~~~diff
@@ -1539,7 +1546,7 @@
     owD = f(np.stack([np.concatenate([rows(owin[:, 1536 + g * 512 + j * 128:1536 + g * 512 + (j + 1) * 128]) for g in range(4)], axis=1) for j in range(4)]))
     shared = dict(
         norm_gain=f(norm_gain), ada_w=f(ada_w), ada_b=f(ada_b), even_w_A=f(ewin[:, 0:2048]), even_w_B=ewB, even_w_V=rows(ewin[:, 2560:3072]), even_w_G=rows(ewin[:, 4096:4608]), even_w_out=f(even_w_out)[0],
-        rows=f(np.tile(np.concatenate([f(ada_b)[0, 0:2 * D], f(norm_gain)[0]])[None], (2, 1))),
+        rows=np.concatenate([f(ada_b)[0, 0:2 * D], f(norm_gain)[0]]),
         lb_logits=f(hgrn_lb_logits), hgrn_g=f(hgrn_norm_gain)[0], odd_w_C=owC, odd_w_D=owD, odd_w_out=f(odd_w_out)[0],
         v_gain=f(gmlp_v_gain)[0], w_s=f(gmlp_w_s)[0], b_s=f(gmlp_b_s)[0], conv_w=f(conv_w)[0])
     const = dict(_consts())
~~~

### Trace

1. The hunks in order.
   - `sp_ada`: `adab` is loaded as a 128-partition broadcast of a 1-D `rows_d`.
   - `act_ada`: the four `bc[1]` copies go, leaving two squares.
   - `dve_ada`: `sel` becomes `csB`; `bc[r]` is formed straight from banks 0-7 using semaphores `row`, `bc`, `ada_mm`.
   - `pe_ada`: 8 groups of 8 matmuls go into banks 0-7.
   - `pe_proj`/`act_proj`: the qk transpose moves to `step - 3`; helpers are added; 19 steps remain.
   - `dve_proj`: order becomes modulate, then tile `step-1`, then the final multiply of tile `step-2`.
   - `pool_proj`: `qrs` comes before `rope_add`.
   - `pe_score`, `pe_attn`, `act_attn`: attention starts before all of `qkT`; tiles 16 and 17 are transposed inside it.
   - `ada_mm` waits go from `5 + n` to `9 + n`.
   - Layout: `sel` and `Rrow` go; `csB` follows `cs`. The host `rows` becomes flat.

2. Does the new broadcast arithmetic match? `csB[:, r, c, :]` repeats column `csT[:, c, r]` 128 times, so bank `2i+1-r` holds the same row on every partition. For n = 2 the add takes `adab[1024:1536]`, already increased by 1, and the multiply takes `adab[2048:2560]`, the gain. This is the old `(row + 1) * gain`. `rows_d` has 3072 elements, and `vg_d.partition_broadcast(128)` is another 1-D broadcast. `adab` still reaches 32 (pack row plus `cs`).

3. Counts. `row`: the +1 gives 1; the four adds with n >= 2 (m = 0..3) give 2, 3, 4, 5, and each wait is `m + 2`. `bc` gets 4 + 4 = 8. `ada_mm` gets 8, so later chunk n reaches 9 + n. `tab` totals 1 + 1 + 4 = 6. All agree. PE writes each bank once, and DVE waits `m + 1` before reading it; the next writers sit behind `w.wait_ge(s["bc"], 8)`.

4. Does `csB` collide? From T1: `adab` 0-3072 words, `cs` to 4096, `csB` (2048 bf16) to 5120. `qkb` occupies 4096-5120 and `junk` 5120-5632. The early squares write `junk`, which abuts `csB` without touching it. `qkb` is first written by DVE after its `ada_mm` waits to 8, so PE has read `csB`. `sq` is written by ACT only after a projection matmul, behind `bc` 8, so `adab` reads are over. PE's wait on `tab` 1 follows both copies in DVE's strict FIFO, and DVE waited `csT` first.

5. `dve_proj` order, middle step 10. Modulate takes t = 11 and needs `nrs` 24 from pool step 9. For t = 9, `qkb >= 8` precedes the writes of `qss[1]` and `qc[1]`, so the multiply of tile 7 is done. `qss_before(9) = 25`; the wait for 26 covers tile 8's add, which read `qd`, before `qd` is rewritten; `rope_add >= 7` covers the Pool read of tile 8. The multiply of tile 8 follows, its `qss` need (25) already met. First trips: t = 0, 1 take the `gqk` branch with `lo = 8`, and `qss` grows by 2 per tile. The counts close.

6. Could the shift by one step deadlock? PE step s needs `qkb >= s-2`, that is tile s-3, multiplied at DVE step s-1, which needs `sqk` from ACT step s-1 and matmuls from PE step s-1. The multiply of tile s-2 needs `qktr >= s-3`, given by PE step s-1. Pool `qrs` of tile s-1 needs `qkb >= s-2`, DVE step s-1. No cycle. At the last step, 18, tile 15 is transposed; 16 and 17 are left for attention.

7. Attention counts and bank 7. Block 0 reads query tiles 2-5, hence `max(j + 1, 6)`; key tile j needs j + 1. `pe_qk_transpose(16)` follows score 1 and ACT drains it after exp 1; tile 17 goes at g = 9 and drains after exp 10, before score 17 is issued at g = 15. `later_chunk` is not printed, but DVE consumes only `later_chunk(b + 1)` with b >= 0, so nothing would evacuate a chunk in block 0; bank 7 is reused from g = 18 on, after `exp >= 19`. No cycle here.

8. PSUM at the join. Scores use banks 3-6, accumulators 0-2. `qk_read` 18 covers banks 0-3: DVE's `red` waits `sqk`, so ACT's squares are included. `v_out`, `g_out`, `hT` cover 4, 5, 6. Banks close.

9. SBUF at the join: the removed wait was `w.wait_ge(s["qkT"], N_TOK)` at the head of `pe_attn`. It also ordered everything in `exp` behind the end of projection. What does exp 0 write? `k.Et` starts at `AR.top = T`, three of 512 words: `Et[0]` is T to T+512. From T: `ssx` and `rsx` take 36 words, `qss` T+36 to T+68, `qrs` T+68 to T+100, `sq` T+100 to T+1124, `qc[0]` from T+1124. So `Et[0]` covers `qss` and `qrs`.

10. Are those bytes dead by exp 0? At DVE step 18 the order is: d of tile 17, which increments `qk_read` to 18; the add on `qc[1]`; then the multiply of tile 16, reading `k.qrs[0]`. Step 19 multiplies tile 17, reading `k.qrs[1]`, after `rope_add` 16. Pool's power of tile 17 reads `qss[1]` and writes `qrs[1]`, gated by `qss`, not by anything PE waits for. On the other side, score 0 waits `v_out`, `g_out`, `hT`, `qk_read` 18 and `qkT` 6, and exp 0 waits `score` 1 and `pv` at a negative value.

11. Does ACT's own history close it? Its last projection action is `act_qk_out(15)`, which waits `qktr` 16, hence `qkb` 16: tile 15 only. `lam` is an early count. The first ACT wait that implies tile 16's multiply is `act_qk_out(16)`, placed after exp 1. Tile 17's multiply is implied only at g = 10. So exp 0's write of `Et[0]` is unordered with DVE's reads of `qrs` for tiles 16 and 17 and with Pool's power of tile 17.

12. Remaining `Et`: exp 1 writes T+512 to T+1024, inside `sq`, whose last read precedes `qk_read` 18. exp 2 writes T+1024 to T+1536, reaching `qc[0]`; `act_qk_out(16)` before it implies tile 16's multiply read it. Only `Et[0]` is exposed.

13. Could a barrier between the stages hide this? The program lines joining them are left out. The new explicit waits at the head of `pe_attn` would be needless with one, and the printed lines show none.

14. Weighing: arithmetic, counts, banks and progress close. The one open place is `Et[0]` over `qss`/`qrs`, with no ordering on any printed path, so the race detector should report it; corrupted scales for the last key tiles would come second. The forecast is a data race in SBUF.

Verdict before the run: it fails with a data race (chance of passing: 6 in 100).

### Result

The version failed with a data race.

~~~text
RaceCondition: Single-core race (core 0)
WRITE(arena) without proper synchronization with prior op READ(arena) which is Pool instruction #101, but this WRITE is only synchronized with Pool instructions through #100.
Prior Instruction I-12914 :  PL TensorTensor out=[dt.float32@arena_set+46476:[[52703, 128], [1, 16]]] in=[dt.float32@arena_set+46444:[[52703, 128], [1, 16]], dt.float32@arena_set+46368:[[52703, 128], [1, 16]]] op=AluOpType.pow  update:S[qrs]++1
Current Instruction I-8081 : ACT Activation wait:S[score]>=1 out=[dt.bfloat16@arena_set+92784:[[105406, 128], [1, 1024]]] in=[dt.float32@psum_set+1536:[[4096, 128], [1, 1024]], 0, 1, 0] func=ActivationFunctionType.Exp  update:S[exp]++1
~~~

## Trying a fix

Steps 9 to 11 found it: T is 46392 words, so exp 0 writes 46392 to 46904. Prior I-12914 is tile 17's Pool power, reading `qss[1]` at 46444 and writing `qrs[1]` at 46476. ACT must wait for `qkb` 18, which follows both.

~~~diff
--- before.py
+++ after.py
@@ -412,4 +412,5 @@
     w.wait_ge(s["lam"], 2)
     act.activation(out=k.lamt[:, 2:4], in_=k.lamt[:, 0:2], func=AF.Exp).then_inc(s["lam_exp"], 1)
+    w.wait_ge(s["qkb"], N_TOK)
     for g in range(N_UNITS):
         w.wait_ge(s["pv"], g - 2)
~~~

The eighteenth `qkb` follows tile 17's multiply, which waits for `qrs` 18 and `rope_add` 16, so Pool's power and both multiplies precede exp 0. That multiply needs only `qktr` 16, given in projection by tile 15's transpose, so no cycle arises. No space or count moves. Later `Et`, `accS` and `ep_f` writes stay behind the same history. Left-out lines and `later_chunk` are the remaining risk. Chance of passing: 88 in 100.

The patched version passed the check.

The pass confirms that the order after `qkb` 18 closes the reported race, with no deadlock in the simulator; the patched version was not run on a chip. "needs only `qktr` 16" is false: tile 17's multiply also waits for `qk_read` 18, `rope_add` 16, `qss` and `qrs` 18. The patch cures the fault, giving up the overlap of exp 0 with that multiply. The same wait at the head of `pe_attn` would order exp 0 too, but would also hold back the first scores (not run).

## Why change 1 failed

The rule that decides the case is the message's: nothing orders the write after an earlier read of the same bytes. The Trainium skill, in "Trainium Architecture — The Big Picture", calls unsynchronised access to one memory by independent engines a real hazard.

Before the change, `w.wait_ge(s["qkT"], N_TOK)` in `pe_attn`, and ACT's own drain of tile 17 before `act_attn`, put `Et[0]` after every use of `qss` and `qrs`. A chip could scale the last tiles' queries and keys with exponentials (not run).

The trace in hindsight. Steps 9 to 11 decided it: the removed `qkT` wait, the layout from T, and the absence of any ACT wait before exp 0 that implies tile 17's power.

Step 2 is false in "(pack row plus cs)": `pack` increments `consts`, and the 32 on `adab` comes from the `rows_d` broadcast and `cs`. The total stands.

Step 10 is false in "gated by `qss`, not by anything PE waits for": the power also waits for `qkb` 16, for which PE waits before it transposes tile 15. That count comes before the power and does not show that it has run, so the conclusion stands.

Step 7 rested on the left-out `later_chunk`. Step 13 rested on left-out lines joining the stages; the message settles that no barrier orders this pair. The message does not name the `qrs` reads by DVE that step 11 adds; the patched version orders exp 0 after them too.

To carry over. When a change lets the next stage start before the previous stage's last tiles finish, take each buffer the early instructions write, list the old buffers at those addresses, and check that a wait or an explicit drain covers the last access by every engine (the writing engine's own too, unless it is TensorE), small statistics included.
--*--
_Directions_.
Each line in the entries above, starting at the line with "2. Does the" and ending at the line with "The counts close.", is to be printed exactly, and only those lines.

_Result_.
2. Does the new broadcast arithmetic match? `csB[:, r, c, :]` repeats column `csT[:, c, r]` 128 times, so bank `2i+1-r` holds the same row on every partition. For n = 2 the add takes `adab[1024:1536]`, already increased by 1, and the multiply takes `adab[2048:2560]`, the gain. This is the old `(row + 1) * gain`. `rows_d` has 3072 elements, and `vg_d.partition_broadcast(128)` is another 1-D broadcast. `adab` still reaches 32 (pack row plus `cs`).

3. Counts. `row`: the +1 gives 1; the four adds with n >= 2 (m = 0..3) give 2, 3, 4, 5, and each wait is `m + 2`. `bc` gets 4 + 4 = 8. `ada_mm` gets 8, so later chunk n reaches 9 + n. `tab` totals 1 + 1 + 4 = 6. All agree. PE writes each bank once, and DVE waits `m + 1` before reading it; the next writers sit behind `w.wait_ge(s["bc"], 8)`.

4. Does `csB` collide? From T1: `adab` 0-3072 words, `cs` to 4096, `csB` (2048 bf16) to 5120. `qkb` occupies 4096-5120 and `junk` 5120-5632. The early squares write `junk`, which abuts `csB` without touching it. `qkb` is first written by DVE after its `ada_mm` waits to 8, so PE has read `csB`. `sq` is written by ACT only after a projection matmul, behind `bc` 8, so `adab` reads are over. PE's wait on `tab` 1 follows both copies in DVE's strict FIFO, and DVE waited `csT` first.

5. `dve_proj` order, middle step 10. Modulate takes t = 11 and needs `nrs` 24 from pool step 9. For t = 9, `qkb >= 8` precedes the writes of `qss[1]` and `qc[1]`, so the multiply of tile 7 is done. `qss_before(9) = 25`; the wait for 26 covers tile 8's add, which read `qd`, before `qd` is rewritten; `rope_add >= 7` covers the Pool read of tile 8. The multiply of tile 8 follows, its `qss` need (25) already met. First trips: t = 0, 1 take the `gqk` branch with `lo = 8`, and `qss` grows by 2 per tile. The counts close.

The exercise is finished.